### TASK ITEM
Scan the listing below. Return every line containing the string "reshape".

=== Section Start ===

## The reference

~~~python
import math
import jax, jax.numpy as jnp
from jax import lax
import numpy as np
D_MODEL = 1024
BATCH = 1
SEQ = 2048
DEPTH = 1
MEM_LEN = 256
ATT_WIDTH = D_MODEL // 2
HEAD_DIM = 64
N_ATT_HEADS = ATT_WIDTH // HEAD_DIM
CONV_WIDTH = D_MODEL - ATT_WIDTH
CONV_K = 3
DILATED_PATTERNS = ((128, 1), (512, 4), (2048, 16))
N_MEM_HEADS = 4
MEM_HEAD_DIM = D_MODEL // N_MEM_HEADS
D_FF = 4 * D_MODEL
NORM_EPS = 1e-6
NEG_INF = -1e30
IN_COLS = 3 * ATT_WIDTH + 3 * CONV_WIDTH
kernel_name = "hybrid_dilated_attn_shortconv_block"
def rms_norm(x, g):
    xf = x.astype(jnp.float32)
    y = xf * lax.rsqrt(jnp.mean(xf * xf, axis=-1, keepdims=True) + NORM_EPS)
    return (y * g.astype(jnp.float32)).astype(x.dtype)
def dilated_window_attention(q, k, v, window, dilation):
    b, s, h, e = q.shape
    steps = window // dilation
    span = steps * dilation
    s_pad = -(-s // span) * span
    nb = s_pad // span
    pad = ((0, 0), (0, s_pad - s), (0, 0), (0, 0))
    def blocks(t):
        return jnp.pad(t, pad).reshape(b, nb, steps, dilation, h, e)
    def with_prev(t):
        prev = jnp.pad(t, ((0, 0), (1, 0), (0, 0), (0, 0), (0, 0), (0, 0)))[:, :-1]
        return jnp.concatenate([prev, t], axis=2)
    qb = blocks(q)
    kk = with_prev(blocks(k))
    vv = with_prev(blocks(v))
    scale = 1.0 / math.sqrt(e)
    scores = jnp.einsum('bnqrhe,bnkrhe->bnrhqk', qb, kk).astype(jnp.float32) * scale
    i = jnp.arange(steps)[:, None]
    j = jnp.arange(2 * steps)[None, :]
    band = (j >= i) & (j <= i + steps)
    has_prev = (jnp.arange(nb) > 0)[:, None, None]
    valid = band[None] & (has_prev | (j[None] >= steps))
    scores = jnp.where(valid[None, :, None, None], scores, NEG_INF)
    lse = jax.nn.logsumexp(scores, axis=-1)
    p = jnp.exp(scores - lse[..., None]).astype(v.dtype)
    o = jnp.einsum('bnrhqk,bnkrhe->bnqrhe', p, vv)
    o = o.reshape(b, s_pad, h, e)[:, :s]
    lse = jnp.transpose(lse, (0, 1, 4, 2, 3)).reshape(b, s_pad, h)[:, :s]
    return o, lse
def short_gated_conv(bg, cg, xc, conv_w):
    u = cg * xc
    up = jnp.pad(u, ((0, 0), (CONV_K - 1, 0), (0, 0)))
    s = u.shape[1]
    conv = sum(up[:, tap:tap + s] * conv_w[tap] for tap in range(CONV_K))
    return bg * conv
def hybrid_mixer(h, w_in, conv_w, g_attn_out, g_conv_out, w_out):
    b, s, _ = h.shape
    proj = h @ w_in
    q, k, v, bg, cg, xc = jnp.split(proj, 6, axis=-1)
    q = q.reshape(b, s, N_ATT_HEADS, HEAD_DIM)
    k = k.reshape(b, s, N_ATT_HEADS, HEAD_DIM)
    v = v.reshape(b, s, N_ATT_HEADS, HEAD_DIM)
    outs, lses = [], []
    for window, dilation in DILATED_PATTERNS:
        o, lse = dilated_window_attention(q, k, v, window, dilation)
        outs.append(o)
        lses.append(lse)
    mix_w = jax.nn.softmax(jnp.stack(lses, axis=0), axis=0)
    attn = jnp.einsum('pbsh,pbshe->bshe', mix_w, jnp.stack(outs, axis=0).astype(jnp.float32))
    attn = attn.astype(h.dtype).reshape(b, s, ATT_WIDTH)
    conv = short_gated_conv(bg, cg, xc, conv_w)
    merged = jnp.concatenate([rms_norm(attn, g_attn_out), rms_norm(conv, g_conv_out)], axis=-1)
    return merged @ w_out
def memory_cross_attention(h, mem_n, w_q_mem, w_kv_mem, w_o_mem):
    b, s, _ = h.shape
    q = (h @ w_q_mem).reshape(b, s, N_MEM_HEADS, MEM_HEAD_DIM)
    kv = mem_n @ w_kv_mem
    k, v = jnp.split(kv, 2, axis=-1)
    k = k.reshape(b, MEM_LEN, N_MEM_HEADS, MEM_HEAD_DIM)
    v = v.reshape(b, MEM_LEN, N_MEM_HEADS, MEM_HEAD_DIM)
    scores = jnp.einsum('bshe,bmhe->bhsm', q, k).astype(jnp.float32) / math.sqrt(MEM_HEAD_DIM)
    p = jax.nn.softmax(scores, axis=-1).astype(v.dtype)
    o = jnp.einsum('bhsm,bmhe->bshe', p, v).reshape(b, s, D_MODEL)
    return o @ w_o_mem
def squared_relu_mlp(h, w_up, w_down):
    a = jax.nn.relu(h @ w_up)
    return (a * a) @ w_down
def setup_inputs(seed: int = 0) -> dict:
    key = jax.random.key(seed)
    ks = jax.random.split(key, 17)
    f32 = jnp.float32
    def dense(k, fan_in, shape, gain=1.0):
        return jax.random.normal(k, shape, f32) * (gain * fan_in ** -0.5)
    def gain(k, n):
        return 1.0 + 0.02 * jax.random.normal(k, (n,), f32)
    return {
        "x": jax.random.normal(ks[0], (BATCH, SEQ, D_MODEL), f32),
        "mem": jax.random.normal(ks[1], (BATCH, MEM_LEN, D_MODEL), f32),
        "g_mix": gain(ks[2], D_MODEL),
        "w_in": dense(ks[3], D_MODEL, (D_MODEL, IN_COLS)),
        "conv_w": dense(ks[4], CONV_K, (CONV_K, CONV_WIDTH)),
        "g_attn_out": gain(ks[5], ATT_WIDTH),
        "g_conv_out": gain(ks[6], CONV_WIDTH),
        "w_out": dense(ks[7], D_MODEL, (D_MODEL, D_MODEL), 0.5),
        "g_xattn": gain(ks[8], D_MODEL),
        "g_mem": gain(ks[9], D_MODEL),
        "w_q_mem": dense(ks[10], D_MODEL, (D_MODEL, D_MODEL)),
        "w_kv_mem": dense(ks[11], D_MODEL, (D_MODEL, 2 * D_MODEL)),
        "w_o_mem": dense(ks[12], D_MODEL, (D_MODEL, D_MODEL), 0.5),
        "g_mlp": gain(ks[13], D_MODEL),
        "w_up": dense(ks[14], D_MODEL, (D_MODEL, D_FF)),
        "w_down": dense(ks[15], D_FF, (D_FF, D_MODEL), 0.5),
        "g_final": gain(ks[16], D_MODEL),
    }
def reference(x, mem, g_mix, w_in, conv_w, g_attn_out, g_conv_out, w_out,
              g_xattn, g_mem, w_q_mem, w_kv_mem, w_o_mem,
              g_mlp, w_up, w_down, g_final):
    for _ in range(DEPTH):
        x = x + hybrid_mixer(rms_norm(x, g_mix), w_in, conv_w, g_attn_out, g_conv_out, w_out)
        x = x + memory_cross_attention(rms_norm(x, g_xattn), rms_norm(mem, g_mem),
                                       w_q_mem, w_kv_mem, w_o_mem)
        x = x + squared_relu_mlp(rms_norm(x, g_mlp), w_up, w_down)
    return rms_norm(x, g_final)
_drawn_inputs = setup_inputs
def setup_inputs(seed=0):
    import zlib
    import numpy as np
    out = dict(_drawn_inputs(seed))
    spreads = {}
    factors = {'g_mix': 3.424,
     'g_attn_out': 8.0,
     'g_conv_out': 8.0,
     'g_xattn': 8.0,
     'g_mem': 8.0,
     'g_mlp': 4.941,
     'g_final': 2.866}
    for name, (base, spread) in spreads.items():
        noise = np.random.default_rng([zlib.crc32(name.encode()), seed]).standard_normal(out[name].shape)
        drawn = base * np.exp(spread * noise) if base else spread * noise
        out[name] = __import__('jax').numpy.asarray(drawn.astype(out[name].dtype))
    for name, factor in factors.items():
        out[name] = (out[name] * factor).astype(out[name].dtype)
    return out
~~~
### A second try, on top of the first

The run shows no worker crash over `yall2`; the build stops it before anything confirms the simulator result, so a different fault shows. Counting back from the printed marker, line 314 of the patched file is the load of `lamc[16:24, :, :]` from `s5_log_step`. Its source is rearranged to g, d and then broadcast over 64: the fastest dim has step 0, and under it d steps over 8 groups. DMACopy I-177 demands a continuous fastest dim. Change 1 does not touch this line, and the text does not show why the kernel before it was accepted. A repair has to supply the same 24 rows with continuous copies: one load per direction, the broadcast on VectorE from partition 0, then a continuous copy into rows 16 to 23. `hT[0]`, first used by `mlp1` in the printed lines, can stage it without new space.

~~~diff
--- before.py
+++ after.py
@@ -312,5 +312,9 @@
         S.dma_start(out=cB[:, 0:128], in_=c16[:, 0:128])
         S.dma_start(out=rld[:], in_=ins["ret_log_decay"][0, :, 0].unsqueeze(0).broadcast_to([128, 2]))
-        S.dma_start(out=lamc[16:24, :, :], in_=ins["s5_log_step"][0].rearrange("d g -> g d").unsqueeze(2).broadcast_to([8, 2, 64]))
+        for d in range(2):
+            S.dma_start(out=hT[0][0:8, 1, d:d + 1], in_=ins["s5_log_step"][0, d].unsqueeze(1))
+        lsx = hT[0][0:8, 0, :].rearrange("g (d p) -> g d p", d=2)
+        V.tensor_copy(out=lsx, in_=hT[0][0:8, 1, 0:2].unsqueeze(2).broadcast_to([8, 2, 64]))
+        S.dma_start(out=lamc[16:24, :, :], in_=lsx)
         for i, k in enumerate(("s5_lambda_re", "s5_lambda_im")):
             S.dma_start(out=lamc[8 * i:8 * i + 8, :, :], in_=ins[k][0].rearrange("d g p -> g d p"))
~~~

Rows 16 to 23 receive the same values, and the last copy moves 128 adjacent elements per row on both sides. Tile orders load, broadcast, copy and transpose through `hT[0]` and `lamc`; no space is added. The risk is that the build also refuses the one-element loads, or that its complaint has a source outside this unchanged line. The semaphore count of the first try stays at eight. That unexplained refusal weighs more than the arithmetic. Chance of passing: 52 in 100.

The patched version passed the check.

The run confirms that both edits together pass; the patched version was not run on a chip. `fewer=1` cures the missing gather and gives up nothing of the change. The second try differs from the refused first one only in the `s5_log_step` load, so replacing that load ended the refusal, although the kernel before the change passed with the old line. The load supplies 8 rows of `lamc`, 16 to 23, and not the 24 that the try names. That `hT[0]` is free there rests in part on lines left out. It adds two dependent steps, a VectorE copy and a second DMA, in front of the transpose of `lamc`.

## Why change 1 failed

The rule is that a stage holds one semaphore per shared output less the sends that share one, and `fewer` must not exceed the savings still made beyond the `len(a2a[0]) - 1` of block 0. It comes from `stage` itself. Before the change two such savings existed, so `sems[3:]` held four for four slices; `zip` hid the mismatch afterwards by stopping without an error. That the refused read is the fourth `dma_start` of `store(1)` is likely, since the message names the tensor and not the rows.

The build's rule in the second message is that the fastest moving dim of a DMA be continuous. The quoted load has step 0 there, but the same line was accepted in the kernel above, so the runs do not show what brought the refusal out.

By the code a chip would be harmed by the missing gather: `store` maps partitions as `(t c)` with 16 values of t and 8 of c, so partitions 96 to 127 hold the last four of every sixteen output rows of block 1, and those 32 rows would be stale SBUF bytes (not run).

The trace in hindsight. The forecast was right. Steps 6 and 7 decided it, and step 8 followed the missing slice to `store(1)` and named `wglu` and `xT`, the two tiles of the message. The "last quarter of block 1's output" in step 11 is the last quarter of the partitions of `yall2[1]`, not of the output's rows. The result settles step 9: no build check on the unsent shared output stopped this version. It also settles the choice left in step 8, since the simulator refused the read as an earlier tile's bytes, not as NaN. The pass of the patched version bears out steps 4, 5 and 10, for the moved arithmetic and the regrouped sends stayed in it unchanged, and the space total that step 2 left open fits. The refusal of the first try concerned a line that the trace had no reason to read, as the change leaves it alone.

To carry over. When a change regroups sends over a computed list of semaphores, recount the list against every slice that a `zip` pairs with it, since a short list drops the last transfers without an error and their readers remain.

=== Section End ===

### RESPONSE AREA
        return jnp.pad(t, pad).reshape(b, nb, steps, dilation, h, e)
    o = o.reshape(b, s_pad, h, e)[:, :s]
    lse = jnp.transpose(lse, (0, 1, 4, 2, 3)).reshape(b, s_pad, h)[:, :s]
    q = q.reshape(b, s, N_ATT_HEADS, HEAD_DIM)
    k = k.reshape(b, s, N_ATT_HEADS, HEAD_DIM)
    v = v.reshape(b, s, N_ATT_HEADS, HEAD_DIM)
    attn = attn.astype(h.dtype).reshape(b, s, ATT_WIDTH)
    q = (h @ w_q_mem).reshape(b, s, N_MEM_HEADS, MEM_HEAD_DIM)
    k = k.reshape(b, MEM_LEN, N_MEM_HEADS, MEM_HEAD_DIM)
    v = v.reshape(b, MEM_LEN, N_MEM_HEADS, MEM_HEAD_DIM)
    o = jnp.einsum('bhsm,bmhe->bshe', p, v).reshape(b, s, D_MODEL)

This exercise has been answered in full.